To do: For the records that follow, please set down exactly the lines between the one holding "N_BRANCH = 3" and the one holding "V_OFF = K_OFF + KV_COLS", inclusive, and only those.

[Collection entries]
*-*-*
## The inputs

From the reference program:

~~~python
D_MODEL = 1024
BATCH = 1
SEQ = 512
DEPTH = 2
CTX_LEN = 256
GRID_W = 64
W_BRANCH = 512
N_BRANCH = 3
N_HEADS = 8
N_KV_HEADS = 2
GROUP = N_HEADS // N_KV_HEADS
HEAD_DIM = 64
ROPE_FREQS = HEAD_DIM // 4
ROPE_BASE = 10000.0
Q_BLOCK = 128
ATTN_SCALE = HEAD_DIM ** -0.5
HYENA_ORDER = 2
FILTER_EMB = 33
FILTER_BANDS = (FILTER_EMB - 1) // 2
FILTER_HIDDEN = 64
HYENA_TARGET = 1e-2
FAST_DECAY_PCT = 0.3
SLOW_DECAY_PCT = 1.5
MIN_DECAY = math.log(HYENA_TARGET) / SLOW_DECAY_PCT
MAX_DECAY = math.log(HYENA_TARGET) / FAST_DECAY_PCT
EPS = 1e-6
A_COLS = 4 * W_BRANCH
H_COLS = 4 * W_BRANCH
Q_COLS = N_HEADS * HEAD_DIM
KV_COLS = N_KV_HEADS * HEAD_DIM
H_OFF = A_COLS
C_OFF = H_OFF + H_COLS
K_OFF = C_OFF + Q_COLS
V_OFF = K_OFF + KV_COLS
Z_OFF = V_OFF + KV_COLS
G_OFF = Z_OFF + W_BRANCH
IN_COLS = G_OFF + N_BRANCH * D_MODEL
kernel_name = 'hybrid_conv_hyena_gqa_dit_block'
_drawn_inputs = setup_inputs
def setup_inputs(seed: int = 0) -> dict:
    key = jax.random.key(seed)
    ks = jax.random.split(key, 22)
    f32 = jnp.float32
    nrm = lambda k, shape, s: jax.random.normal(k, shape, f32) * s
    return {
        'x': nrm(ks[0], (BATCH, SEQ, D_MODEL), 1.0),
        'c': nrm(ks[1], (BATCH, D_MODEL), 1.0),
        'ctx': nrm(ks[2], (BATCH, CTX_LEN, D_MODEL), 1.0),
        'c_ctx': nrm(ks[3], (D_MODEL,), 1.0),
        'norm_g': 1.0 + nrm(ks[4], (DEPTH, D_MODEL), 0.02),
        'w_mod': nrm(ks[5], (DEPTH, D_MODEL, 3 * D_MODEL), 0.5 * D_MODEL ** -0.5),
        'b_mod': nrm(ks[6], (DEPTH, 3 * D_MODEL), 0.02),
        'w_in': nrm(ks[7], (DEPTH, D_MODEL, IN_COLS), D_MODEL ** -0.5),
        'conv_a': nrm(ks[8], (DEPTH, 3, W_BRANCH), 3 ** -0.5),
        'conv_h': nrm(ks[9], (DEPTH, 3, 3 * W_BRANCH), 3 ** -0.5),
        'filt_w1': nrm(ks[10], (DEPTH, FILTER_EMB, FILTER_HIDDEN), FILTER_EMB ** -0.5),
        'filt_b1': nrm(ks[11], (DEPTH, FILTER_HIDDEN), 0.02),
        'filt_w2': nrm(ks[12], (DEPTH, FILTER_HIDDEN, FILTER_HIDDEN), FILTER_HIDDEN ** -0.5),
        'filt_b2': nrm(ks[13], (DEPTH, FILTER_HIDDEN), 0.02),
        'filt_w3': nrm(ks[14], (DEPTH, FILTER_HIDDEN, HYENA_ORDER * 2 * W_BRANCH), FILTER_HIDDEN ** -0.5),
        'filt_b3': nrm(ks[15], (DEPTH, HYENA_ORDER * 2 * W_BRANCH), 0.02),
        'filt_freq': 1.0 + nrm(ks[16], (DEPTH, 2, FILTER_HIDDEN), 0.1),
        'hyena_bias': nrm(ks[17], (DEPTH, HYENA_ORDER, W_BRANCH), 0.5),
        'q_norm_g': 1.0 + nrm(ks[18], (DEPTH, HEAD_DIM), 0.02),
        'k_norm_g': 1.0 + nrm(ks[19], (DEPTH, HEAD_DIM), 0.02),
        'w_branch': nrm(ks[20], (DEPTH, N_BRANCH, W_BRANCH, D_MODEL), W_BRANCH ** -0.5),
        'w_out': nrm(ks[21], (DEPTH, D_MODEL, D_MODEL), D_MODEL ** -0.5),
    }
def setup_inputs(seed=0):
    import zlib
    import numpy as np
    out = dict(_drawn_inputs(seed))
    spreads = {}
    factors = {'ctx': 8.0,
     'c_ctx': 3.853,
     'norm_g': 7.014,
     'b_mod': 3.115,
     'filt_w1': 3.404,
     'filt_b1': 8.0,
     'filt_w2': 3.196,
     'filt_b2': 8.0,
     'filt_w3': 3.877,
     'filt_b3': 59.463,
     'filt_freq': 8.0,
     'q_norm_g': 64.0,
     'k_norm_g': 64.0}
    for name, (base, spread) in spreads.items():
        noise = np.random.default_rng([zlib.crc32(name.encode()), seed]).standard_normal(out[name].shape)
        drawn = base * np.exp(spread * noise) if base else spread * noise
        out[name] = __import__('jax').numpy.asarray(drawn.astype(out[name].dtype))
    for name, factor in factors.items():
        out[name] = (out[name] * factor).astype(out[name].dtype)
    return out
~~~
*-*-*
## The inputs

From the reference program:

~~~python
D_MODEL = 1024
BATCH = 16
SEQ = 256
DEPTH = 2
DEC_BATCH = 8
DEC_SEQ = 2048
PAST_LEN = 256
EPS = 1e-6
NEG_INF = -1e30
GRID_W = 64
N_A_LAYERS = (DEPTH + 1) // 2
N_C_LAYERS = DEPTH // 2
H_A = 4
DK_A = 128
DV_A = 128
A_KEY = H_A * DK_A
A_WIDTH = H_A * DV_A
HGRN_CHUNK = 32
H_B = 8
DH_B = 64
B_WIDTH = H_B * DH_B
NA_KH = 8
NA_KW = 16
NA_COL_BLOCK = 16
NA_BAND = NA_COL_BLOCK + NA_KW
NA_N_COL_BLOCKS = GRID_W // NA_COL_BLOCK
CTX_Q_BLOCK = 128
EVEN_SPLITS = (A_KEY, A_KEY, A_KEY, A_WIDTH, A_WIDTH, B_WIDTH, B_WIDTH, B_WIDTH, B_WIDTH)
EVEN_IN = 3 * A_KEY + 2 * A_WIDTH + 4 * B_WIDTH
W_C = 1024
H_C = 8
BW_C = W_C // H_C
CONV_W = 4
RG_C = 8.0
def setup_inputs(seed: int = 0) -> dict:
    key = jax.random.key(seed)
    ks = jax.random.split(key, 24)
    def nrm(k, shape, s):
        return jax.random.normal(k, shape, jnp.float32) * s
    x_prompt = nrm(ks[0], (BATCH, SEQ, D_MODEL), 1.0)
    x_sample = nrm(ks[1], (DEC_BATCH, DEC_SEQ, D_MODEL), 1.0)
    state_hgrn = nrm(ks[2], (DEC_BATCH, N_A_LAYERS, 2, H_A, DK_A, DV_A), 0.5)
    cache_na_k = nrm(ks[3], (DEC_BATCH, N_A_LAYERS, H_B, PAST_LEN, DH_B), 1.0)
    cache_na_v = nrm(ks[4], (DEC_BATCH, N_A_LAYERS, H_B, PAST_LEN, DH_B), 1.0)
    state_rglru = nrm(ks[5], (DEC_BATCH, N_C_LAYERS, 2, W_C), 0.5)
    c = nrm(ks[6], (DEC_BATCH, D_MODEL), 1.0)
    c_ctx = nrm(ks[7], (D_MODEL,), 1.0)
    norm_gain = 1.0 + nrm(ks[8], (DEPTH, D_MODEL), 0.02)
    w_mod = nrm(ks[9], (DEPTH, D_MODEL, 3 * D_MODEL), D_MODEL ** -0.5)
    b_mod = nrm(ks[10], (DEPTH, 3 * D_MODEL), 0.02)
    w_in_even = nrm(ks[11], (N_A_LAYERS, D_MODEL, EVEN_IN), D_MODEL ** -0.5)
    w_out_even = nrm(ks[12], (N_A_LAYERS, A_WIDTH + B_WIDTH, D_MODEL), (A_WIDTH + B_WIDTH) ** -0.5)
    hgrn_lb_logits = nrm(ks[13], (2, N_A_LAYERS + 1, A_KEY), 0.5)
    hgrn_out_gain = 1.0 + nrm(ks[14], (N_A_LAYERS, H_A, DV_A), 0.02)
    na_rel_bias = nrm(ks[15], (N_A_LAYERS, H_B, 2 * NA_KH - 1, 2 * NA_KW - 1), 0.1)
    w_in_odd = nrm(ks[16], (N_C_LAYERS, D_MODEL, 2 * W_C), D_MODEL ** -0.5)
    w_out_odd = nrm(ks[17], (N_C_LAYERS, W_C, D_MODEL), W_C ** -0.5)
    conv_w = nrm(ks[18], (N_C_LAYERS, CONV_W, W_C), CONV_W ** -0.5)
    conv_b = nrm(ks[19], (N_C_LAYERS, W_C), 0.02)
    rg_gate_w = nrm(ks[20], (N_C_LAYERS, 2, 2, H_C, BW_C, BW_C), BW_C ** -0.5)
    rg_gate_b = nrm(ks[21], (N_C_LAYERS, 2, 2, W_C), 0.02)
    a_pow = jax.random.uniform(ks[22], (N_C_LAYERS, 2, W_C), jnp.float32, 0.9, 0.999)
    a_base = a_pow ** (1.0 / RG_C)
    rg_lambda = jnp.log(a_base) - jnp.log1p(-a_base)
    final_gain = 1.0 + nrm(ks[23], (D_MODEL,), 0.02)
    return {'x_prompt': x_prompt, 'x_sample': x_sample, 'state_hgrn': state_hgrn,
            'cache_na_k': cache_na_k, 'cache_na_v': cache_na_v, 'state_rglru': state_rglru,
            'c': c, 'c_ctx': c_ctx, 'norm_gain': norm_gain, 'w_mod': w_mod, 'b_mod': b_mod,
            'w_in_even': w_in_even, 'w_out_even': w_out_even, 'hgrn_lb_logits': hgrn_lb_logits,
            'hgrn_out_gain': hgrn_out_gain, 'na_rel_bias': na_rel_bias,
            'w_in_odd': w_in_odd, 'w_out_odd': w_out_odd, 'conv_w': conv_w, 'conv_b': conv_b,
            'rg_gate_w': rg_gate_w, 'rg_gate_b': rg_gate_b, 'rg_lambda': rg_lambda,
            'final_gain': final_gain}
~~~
*-*-*
Result below:
N_BRANCH = 3
N_HEADS = 8
N_KV_HEADS = 2
GROUP = N_HEADS // N_KV_HEADS
HEAD_DIM = 64
ROPE_FREQS = HEAD_DIM // 4
ROPE_BASE = 10000.0
Q_BLOCK = 128
ATTN_SCALE = HEAD_DIM ** -0.5
HYENA_ORDER = 2
FILTER_EMB = 33
FILTER_BANDS = (FILTER_EMB - 1) // 2
FILTER_HIDDEN = 64
HYENA_TARGET = 1e-2
FAST_DECAY_PCT = 0.3
SLOW_DECAY_PCT = 1.5
MIN_DECAY = math.log(HYENA_TARGET) / SLOW_DECAY_PCT
MAX_DECAY = math.log(HYENA_TARGET) / FAST_DECAY_PCT
EPS = 1e-6
A_COLS = 4 * W_BRANCH
H_COLS = 4 * W_BRANCH
Q_COLS = N_HEADS * HEAD_DIM
KV_COLS = N_KV_HEADS * HEAD_DIM
H_OFF = A_COLS
C_OFF = H_OFF + H_COLS
K_OFF = C_OFF + Q_COLS
V_OFF = K_OFF + KV_COLS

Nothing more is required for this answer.